Records from a collection:

------------------------------------------------------------

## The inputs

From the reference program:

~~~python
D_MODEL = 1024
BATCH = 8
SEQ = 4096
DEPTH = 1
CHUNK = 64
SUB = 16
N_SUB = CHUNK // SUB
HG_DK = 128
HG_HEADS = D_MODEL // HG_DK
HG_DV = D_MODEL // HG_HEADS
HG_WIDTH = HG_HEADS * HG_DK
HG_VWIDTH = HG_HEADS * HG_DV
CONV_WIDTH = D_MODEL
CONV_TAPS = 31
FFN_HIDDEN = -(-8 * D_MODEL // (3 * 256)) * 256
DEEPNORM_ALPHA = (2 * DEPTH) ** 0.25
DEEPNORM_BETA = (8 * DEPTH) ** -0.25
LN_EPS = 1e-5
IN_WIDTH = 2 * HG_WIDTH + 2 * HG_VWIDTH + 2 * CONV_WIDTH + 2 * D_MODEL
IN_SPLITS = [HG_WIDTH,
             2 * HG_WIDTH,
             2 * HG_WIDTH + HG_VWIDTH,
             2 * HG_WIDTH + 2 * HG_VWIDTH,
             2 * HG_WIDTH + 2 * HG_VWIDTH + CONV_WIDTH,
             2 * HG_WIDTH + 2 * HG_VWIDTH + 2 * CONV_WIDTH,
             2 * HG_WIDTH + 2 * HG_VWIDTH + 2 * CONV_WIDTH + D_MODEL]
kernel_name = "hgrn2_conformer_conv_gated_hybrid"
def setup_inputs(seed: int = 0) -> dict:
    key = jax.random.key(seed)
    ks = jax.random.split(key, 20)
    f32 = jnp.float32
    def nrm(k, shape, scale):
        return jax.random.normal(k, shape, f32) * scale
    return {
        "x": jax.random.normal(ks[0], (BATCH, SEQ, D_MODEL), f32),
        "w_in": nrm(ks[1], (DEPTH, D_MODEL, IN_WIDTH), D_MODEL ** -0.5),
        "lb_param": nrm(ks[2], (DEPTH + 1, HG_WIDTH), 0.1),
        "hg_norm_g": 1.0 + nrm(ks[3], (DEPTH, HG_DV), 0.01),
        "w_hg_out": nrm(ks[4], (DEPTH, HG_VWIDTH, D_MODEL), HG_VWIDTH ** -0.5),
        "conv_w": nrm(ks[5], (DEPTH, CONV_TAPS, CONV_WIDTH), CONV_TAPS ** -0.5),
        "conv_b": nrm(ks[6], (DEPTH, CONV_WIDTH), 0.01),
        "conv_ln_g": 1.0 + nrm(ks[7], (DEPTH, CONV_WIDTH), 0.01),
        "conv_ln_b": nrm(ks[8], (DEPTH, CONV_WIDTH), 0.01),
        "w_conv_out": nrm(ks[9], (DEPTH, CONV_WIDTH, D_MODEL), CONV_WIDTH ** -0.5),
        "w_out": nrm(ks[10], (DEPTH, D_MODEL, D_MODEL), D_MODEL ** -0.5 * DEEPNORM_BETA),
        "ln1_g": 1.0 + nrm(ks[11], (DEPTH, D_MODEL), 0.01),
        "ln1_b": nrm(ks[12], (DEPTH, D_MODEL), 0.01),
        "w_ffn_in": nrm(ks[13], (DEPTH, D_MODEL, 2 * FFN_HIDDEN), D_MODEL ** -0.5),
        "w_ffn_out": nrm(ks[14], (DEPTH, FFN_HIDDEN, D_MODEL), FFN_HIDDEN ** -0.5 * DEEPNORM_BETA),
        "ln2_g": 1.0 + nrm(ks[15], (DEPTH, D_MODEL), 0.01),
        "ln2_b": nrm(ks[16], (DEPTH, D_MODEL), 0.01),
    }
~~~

------------------------------------------------------------

*WORK TO COMPLETE:* Answer with a single number, the count of lines in the data that contain "scale".

*REPLY TO THE EXERCISE:* 2